- Task goal -
Work through the entries below and show every line in which "landed" is found.

- Given records -
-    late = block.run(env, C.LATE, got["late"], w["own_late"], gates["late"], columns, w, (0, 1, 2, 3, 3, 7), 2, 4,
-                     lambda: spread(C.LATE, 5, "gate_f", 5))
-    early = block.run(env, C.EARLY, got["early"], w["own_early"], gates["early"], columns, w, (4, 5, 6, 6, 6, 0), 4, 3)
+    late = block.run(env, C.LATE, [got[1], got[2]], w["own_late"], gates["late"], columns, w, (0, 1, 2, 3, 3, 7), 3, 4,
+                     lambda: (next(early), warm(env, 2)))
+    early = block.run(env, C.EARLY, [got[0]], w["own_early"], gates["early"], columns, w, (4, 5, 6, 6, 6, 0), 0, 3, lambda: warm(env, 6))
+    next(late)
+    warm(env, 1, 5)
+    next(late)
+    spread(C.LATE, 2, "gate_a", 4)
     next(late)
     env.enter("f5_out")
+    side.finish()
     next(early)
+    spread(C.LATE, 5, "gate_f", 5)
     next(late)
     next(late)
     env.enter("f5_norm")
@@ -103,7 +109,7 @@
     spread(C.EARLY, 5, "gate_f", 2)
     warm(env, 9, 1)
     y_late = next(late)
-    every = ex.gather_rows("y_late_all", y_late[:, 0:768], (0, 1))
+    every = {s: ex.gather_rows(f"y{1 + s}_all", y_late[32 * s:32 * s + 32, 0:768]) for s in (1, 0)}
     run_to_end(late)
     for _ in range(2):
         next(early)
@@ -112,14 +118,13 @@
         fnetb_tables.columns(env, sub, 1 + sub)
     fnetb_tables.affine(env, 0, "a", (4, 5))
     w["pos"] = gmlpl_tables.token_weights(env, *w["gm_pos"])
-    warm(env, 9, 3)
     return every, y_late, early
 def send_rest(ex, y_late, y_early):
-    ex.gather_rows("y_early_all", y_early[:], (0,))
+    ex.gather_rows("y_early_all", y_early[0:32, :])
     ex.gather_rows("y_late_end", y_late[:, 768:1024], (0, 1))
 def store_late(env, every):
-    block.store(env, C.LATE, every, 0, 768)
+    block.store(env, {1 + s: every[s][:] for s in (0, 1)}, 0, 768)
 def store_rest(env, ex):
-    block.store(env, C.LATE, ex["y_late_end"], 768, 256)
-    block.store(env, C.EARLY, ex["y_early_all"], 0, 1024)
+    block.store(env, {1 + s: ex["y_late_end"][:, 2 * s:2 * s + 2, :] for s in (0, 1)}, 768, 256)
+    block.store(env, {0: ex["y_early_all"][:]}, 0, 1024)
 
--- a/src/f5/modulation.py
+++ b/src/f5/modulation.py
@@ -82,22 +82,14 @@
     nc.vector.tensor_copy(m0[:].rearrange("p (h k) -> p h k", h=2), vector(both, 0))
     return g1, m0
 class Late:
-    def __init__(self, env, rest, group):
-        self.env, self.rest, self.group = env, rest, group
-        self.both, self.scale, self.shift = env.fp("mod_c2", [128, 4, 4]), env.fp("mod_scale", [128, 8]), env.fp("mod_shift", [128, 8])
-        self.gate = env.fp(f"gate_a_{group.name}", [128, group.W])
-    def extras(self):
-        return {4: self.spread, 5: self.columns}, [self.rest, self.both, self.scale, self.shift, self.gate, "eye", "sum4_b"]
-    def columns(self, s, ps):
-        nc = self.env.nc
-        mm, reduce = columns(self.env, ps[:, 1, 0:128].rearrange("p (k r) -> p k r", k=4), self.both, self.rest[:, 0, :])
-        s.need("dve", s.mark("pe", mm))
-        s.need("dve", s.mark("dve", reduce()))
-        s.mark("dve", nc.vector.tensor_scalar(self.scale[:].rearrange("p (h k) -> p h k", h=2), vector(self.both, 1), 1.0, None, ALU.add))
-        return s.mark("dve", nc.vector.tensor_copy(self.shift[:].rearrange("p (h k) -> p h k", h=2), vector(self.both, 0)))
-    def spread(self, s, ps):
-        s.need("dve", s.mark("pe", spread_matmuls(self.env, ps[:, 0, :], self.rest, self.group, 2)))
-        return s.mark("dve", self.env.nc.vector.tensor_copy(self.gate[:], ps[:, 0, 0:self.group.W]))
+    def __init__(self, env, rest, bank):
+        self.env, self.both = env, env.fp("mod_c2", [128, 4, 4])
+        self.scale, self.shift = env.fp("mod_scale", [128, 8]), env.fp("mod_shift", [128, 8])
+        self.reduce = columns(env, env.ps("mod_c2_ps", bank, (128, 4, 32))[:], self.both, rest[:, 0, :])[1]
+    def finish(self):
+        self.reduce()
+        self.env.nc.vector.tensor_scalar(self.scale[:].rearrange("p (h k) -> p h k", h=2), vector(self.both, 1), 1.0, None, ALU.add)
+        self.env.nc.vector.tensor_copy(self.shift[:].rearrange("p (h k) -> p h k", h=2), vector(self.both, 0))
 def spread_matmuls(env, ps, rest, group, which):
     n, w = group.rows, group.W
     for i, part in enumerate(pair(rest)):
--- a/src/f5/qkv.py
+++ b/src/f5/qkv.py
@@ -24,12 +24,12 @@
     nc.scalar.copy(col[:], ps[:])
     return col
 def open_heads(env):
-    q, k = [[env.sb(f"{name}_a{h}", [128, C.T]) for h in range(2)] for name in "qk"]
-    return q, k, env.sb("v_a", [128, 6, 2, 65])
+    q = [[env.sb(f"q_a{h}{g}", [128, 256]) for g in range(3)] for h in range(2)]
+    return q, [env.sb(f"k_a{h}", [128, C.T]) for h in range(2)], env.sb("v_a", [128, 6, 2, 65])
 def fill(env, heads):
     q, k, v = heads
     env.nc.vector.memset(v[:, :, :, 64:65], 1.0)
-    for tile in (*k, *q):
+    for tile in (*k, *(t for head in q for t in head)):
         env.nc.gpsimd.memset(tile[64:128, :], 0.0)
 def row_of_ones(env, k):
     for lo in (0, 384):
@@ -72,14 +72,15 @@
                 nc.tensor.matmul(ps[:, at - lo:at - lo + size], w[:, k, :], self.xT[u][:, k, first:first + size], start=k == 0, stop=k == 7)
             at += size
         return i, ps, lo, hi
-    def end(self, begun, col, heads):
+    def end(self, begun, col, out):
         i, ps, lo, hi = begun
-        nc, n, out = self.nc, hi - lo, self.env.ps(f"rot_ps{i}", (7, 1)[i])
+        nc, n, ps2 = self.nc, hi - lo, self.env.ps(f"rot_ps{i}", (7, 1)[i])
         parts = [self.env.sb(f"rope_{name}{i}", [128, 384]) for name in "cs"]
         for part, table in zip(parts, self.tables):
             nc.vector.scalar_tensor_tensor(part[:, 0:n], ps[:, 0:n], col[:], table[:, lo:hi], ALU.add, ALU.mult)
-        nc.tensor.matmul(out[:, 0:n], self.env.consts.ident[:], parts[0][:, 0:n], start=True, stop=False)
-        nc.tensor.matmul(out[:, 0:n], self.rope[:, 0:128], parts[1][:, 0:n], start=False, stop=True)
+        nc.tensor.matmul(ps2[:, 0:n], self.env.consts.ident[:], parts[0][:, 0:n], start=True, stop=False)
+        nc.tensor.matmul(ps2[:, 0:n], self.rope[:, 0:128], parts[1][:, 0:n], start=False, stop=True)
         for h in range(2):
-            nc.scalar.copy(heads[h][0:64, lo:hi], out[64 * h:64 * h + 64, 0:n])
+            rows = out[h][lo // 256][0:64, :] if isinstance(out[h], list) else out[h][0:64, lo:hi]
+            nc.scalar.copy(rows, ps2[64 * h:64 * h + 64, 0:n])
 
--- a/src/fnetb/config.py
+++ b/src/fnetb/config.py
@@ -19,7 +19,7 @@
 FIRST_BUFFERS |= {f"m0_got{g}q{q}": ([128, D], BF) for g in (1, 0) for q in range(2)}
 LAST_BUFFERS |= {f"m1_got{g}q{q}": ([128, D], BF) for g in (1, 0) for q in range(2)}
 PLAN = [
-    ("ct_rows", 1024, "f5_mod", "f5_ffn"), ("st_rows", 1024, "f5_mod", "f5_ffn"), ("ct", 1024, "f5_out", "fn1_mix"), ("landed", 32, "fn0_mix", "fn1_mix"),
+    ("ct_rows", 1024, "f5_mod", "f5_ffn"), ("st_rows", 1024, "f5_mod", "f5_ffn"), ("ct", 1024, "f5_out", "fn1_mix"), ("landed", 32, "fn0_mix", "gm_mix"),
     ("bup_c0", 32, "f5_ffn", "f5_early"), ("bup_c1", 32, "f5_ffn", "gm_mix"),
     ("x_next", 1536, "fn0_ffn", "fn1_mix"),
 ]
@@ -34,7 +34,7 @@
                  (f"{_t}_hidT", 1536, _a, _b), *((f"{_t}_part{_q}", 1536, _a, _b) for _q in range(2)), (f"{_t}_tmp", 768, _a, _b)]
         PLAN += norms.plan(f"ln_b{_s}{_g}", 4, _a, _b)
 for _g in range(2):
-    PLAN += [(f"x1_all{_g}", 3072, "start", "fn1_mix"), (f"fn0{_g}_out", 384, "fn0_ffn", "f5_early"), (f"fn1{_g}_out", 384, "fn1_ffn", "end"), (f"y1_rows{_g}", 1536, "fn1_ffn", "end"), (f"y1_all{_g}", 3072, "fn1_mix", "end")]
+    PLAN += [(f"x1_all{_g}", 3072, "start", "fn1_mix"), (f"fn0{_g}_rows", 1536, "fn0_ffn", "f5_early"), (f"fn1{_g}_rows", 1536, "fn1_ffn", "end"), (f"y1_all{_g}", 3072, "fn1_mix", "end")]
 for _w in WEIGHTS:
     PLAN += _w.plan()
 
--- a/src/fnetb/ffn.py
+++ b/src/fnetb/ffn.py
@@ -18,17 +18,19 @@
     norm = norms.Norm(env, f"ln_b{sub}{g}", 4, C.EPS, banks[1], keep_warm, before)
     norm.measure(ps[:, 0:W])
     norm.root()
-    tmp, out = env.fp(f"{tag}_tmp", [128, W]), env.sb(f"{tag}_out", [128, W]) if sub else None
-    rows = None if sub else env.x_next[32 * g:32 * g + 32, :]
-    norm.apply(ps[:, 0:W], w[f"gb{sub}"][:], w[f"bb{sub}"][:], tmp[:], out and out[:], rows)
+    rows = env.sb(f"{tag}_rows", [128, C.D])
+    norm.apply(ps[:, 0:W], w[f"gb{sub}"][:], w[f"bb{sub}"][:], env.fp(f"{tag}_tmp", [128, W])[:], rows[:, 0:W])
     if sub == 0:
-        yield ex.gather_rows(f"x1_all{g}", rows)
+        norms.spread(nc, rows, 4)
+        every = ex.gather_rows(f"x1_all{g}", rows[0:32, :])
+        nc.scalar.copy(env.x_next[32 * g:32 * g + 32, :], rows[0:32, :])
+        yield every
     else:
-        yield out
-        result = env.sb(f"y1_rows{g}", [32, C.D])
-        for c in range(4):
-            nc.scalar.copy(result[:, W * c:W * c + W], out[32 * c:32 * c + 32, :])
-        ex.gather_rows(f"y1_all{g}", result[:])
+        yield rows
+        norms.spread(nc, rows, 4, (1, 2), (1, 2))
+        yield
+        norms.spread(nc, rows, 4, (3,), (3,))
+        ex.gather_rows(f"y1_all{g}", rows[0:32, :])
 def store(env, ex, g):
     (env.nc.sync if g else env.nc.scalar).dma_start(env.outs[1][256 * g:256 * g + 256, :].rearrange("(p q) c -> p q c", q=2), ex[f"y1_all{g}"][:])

- Written solution -
-    ("ct_rows", 1024, "f5_mod", "f5_ffn"), ("st_rows", 1024, "f5_mod", "f5_ffn"), ("ct", 1024, "f5_out", "fn1_mix"), ("landed", 32, "fn0_mix", "fn1_mix"),
+    ("ct_rows", 1024, "f5_mod", "f5_ffn"), ("st_rows", 1024, "f5_mod", "f5_ffn"), ("ct", 1024, "f5_out", "fn1_mix"), ("landed", 32, "fn0_mix", "gm_mix"),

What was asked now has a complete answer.